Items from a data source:

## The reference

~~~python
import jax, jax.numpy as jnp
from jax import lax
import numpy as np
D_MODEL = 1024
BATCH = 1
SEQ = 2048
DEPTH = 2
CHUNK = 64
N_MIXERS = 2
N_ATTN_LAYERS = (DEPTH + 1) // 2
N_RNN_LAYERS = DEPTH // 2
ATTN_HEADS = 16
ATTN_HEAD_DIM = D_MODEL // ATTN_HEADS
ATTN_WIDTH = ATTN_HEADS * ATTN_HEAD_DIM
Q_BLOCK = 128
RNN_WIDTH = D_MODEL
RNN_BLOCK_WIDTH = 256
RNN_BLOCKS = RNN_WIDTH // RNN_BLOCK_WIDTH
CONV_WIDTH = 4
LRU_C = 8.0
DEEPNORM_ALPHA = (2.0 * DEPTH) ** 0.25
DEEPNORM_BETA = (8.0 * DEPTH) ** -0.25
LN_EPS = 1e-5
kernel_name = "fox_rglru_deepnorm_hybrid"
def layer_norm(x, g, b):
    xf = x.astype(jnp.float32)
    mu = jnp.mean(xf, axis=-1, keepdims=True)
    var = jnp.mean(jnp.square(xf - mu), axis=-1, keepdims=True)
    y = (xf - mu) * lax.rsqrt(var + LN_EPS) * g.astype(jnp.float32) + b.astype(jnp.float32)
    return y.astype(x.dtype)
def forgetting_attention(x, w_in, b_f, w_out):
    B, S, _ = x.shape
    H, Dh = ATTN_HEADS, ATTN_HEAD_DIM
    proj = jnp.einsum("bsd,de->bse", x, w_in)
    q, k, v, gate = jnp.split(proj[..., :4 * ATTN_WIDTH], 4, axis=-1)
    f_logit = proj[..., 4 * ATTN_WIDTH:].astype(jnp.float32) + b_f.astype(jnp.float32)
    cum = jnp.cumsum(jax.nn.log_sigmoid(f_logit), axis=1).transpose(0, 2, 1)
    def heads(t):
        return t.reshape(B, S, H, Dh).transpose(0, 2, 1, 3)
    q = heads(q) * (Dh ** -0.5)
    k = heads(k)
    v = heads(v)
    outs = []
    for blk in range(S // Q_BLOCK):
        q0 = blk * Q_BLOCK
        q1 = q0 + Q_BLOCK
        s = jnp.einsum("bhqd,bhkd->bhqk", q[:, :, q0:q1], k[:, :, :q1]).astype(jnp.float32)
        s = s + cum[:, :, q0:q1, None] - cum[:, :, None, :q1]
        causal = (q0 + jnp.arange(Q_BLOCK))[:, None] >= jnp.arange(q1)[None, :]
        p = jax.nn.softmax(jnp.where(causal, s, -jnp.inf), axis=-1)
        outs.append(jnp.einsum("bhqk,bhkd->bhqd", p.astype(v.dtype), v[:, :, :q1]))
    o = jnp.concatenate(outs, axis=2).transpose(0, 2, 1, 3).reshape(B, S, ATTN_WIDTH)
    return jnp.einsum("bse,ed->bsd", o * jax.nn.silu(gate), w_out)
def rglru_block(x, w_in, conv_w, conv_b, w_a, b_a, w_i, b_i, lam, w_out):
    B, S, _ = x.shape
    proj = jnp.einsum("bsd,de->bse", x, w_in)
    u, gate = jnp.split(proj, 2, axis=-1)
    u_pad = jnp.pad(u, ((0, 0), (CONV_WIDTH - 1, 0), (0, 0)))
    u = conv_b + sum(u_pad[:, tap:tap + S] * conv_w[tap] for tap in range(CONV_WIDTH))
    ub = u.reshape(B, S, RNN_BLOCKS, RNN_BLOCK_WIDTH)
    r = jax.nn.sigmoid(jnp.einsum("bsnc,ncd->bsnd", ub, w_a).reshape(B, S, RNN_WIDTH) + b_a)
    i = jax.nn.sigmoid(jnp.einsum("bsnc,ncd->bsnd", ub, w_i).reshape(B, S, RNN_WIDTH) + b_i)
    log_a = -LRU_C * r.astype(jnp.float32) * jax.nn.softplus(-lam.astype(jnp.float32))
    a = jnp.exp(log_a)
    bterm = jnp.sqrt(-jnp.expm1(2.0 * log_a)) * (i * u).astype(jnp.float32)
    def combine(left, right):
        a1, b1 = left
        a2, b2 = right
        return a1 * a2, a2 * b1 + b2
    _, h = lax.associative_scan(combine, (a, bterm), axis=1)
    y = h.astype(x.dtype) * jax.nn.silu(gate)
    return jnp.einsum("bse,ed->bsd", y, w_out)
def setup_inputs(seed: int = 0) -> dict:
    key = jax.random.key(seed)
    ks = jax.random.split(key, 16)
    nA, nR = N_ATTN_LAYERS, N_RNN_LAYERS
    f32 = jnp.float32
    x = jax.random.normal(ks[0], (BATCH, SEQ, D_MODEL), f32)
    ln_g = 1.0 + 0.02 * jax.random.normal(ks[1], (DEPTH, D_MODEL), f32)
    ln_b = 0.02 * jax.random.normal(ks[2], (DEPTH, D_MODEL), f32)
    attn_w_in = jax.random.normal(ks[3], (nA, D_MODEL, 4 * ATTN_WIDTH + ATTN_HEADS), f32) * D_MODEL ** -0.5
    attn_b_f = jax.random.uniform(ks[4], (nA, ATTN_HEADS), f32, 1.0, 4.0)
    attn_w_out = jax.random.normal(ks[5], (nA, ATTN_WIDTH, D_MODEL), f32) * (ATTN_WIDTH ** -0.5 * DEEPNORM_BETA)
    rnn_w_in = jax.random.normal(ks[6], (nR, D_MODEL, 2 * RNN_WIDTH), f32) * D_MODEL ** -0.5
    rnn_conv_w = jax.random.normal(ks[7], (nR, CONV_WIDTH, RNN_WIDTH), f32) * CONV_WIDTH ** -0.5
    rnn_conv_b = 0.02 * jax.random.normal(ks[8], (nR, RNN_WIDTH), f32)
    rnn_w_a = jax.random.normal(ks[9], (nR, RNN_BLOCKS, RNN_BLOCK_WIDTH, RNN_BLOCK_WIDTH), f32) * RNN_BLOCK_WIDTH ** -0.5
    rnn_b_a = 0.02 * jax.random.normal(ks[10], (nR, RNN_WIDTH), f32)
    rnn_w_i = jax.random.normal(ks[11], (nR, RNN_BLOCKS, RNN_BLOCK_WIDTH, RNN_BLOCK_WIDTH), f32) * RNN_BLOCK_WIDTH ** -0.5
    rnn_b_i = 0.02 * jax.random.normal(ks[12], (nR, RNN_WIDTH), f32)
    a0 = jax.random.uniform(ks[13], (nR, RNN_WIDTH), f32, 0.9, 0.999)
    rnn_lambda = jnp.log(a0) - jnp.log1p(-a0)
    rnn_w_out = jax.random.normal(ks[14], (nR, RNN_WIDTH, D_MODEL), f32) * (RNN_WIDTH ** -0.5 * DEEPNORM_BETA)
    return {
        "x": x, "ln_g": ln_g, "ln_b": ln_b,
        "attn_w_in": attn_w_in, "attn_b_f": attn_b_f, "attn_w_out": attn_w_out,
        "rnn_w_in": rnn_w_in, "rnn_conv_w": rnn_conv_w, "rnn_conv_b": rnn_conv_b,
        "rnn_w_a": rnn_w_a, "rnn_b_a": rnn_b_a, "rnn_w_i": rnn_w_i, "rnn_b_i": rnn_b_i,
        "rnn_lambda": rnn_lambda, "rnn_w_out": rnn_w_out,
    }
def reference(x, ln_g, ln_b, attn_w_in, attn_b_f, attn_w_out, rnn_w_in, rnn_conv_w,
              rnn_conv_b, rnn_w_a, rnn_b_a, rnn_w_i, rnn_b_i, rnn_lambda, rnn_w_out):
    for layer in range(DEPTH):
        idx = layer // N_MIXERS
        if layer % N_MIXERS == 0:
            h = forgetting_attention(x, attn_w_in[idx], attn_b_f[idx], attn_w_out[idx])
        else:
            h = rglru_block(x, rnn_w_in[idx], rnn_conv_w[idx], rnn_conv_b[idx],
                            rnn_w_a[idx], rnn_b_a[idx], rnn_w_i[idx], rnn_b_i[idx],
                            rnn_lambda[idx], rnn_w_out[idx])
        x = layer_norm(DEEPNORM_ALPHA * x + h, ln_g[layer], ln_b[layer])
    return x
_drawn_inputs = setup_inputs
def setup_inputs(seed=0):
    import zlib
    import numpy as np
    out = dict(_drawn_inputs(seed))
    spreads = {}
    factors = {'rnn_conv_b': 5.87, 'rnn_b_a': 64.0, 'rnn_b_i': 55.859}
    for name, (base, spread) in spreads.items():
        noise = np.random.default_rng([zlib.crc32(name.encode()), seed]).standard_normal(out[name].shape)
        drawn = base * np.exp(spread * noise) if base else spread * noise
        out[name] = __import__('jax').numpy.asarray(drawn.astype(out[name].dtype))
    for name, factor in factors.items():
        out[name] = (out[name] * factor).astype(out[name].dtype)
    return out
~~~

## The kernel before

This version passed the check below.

To do:
The word "bhkd" appears in some of the lines above. Copy those lines.

Exercise response:
        s = jnp.einsum("bhqd,bhkd->bhqk", q[:, :, q0:q1], k[:, :, :q1]).astype(jnp.float32)
        outs.append(jnp.einsum("bhqk,bhkd->bhqd", p.astype(v.dtype), v[:, :, :q1]))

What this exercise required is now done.